Work instructions →
What is needed here is an exact repetition of the records below, beginning at the line that has "count is unchanged." and stopping after the line that has "5. Start flags".

-- Data in this exercise follows --

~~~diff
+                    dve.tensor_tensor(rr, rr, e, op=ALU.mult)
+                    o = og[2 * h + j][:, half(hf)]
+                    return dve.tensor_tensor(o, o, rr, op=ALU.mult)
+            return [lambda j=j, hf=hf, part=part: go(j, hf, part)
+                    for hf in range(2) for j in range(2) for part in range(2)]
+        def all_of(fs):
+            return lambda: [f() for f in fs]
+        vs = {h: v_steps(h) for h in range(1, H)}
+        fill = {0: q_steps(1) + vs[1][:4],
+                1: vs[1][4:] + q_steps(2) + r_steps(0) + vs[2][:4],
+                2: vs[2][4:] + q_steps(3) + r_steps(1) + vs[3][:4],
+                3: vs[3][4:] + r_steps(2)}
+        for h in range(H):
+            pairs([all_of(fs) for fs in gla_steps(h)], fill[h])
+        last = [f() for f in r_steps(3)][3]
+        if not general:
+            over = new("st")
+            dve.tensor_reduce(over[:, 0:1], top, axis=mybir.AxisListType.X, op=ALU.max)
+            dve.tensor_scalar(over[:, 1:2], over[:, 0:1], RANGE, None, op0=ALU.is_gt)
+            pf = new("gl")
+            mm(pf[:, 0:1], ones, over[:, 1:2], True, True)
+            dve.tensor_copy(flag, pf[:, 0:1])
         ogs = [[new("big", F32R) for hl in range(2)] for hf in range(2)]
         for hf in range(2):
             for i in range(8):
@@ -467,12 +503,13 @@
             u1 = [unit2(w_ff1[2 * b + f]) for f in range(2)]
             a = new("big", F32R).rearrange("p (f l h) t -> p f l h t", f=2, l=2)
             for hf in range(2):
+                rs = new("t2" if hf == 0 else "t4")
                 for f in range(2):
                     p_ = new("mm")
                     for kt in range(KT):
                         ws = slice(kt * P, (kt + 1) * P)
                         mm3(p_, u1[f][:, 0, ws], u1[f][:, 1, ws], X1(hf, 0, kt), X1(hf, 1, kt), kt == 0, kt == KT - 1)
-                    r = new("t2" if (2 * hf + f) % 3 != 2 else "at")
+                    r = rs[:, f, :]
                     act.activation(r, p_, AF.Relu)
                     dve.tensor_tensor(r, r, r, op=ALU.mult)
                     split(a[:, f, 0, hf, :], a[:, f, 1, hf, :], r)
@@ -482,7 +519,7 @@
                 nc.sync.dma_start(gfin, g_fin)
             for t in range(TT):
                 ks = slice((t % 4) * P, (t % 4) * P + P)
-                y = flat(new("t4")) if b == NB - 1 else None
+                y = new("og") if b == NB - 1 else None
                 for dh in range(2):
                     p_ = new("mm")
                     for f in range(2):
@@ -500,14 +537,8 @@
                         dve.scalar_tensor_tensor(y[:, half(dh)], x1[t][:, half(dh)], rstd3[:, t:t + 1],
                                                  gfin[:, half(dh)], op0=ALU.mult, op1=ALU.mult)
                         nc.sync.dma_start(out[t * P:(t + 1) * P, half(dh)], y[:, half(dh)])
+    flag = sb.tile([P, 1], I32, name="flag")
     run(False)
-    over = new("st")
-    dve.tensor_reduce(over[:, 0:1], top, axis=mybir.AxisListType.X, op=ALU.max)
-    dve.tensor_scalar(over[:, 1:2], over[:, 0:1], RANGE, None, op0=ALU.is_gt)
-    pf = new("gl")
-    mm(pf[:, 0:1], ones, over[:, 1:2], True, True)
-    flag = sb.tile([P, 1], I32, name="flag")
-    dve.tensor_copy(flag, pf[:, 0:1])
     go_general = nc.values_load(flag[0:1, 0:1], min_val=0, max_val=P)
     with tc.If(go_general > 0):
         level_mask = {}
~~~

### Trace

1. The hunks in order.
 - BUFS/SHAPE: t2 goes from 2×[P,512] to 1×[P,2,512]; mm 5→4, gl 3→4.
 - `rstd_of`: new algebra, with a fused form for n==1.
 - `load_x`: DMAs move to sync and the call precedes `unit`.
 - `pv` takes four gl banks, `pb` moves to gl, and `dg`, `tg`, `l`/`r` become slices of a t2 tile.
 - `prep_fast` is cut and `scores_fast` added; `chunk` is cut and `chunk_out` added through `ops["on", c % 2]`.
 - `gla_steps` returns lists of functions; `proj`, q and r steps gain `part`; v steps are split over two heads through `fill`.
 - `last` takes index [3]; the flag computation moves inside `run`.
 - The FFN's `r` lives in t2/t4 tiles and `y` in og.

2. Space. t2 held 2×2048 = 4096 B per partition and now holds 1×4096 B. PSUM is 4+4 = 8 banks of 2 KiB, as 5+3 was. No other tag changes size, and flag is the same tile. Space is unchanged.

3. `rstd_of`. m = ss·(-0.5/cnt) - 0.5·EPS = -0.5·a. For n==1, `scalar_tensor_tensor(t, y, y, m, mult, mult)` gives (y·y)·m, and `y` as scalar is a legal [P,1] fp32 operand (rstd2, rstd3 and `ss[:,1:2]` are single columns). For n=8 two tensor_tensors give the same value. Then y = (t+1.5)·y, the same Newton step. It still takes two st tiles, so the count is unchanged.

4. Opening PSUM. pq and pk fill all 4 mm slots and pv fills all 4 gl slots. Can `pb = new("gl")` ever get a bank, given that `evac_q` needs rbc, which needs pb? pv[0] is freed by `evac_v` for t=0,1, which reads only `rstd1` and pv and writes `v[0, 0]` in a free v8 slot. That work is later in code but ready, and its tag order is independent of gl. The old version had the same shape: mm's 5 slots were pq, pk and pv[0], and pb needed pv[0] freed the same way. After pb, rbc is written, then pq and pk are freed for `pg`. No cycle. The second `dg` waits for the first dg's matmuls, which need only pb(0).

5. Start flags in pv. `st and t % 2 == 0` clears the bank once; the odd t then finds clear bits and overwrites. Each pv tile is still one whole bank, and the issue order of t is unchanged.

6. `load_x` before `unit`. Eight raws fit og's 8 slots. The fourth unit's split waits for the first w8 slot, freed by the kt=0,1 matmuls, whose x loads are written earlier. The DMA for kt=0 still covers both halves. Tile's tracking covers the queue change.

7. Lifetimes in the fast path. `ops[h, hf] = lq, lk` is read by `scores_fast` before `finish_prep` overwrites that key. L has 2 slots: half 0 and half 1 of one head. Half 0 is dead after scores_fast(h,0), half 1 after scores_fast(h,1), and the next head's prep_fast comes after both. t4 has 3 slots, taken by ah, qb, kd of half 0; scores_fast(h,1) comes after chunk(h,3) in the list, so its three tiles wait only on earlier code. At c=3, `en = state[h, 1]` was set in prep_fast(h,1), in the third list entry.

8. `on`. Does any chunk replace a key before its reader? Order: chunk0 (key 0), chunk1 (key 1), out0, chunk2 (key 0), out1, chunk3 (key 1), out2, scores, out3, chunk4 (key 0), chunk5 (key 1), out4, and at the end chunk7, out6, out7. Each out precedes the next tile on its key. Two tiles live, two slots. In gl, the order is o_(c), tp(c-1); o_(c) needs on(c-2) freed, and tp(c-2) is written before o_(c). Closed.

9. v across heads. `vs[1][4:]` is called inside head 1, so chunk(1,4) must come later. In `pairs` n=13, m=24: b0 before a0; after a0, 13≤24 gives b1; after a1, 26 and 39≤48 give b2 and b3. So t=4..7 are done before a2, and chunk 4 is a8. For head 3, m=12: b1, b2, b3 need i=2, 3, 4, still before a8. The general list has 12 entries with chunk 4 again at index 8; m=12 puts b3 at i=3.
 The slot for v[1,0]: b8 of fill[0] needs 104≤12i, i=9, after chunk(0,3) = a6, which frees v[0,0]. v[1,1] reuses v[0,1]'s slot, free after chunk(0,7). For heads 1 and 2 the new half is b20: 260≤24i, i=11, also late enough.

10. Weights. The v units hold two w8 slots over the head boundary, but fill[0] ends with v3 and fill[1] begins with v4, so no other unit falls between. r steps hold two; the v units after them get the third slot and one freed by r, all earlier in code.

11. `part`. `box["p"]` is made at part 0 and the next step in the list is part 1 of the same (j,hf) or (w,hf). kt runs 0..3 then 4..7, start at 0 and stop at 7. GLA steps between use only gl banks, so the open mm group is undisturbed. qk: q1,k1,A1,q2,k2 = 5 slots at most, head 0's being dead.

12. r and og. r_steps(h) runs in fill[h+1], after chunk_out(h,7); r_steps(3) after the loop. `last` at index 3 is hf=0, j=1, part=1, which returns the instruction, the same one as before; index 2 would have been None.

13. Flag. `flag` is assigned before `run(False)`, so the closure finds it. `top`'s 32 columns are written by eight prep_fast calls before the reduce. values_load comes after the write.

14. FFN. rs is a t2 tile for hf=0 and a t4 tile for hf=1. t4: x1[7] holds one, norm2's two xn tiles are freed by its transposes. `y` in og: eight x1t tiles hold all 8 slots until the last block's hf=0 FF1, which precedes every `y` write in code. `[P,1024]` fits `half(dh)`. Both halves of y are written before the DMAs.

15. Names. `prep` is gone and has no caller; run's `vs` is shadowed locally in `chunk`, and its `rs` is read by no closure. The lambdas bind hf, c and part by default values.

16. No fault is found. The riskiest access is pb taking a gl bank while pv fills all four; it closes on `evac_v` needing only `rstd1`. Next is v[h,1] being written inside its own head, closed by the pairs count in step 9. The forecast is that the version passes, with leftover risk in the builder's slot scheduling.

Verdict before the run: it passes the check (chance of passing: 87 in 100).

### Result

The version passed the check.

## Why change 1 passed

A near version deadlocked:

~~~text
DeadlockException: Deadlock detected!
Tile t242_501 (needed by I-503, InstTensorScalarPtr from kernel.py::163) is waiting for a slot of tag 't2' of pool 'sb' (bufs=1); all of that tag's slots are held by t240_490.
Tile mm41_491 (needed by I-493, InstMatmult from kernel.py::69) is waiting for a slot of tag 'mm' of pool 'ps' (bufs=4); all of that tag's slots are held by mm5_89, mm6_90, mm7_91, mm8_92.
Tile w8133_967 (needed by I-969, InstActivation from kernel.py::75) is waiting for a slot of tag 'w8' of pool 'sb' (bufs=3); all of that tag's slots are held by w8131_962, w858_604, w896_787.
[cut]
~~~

-- Data in this exercise concluded --

Exercise answer →
3. `rstd_of`. m = ss·(-0.5/cnt) - 0.5·EPS = -0.5·a. For n==1, `scalar_tensor_tensor(t, y, y, m, mult, mult)` gives (y·y)·m, and `y` as scalar is a legal [P,1] fp32 operand (rstd2, rstd3 and `ss[:,1:2]` are single columns). For n=8 two tensor_tensors give the same value. Then y = (t+1.5)·y, the same Newton step. It still takes two st tiles, so the count is unchanged.

4. Opening PSUM. pq and pk fill all 4 mm slots and pv fills all 4 gl slots. Can `pb = new("gl")` ever get a bank, given that `evac_q` needs rbc, which needs pb? pv[0] is freed by `evac_v` for t=0,1, which reads only `rstd1` and pv and writes `v[0, 0]` in a free v8 slot. That work is later in code but ready, and its tag order is independent of gl. The old version had the same shape: mm's 5 slots were pq, pk and pv[0], and pb needed pv[0] freed the same way. After pb, rbc is written, then pq and pk are freed for `pg`. No cycle. The second `dg` waits for the first dg's matmuls, which need only pb(0).

5. Start flags in pv. `st and t % 2 == 0` clears the bank once; the odd t then finds clear bits and overwrites. Each pv tile is still one whole bank, and the issue order of t is unchanged.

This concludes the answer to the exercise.